### [Exercise prompt]
Look through the records below, and whenever a line contains "cmul", copy it.
Exercise data section start
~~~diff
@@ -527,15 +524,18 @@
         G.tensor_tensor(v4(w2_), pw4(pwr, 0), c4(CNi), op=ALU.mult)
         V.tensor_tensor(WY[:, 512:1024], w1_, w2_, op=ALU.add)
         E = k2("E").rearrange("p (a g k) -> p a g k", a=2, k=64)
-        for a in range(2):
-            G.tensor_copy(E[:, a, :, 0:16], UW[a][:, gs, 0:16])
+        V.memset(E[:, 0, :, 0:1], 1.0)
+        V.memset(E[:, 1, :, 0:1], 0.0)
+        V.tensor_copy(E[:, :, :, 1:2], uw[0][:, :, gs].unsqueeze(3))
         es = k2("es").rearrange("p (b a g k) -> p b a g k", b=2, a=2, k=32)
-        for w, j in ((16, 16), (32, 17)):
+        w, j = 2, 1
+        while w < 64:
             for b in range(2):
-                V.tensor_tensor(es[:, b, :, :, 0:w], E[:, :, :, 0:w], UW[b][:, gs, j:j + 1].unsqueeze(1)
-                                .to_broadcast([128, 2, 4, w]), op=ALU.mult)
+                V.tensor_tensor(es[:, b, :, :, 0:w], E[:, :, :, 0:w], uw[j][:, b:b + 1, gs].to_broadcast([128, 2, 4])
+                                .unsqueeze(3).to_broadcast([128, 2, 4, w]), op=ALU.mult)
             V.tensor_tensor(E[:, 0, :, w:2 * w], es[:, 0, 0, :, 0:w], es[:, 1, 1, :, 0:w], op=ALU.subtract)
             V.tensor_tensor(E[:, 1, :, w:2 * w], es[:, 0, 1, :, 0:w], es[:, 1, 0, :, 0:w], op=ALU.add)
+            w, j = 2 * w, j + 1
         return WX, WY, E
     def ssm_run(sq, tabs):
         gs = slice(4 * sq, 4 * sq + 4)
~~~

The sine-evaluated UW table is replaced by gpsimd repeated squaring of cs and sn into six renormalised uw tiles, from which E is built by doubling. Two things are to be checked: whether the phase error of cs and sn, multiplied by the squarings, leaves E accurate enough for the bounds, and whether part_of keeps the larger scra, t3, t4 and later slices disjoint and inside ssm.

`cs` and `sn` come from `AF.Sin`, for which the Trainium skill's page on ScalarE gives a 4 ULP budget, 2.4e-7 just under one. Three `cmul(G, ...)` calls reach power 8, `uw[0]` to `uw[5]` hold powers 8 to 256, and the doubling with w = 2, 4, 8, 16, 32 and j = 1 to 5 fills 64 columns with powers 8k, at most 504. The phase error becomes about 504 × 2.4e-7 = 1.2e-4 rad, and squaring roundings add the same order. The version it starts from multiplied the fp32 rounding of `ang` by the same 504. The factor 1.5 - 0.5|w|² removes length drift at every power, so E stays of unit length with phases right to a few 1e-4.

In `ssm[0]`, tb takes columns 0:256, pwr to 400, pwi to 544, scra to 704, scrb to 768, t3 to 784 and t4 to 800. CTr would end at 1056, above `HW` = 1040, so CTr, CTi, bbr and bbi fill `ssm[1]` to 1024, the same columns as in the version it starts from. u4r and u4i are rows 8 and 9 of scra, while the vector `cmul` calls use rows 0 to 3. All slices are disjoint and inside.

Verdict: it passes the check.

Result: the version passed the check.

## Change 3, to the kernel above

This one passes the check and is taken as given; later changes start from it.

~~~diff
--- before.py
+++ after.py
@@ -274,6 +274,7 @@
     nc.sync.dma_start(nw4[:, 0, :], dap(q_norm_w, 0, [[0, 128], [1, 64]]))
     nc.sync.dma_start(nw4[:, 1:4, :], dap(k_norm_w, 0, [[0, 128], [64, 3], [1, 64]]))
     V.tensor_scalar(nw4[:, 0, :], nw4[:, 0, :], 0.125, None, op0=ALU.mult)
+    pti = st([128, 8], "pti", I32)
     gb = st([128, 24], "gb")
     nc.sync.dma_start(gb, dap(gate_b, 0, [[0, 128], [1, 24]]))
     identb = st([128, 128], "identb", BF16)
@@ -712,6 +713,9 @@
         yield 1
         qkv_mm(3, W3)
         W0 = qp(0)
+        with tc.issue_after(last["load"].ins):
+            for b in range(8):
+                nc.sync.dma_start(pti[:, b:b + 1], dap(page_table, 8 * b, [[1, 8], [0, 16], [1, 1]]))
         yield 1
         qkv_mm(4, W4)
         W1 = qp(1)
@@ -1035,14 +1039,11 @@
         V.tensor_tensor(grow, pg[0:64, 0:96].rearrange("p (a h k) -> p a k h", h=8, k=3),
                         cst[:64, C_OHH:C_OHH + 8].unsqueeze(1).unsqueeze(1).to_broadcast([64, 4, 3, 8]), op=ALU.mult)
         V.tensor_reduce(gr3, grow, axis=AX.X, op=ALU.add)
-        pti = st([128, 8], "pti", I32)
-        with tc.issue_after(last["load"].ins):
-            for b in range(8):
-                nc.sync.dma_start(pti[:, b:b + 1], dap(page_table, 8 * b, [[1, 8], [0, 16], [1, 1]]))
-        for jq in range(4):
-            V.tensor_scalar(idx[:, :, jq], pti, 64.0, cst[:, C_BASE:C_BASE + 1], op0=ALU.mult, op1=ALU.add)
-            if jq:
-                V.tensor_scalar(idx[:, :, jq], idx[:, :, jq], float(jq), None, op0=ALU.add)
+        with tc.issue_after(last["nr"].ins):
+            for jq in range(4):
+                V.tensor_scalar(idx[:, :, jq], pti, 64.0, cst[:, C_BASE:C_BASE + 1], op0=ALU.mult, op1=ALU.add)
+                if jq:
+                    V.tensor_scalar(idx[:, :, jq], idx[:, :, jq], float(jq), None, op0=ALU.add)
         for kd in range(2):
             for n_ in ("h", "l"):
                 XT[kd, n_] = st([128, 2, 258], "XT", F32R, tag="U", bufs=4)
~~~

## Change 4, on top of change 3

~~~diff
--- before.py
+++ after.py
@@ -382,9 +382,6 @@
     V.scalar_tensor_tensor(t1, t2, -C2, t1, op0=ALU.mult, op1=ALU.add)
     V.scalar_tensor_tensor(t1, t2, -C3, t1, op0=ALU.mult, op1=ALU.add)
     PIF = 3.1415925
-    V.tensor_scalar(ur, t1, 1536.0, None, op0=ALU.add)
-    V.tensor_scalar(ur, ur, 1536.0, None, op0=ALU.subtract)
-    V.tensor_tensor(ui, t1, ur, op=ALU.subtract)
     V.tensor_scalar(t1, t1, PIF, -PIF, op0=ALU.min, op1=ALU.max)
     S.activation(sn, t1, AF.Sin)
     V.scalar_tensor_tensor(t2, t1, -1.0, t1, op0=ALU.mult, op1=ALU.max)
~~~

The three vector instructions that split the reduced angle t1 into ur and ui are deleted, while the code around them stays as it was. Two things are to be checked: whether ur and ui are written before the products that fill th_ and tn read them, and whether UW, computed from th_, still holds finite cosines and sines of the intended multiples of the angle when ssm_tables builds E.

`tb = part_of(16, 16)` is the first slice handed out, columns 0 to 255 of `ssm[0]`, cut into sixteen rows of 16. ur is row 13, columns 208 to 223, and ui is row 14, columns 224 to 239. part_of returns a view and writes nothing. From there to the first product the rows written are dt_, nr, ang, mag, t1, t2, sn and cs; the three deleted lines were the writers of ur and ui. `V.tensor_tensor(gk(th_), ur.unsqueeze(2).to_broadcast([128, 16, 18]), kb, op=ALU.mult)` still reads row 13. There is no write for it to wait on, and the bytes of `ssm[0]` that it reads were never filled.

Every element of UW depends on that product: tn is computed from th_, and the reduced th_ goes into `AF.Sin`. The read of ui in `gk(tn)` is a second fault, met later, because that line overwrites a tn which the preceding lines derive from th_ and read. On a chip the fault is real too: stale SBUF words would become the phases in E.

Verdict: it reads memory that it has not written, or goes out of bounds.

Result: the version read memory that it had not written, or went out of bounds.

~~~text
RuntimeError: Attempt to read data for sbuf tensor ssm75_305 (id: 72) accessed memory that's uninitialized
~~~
Exercise data section end
### [Solution to this exercise]
`cs` and `sn` come from `AF.Sin`, for which the Trainium skill's page on ScalarE gives a 4 ULP budget, 2.4e-7 just under one. Three `cmul(G, ...)` calls reach power 8, `uw[0]` to `uw[5]` hold powers 8 to 256, and the doubling with w = 2, 4, 8, 16, 32 and j = 1 to 5 fills 64 columns with powers 8k, at most 504. The phase error becomes about 504 × 2.4e-7 = 1.2e-4 rad, and squaring roundings add the same order. The version it starts from multiplied the fp32 rounding of `ang` by the same 504. The factor 1.5 - 0.5|w|² removes length drift at every power, so E stays of unit length with phases right to a few 1e-4.
In `ssm[0]`, tb takes columns 0:256, pwr to 400, pwi to 544, scra to 704, scrb to 768, t3 to 784 and t4 to 800. CTr would end at 1056, above `HW` = 1040, so CTr, CTi, bbr and bbi fill `ssm[1]` to 1024, the same columns as in the version it starts from. u4r and u4i are rows 8 and 9 of scra, while the vector `cmul` calls use rows 0 to 3. All slices are disjoint and inside.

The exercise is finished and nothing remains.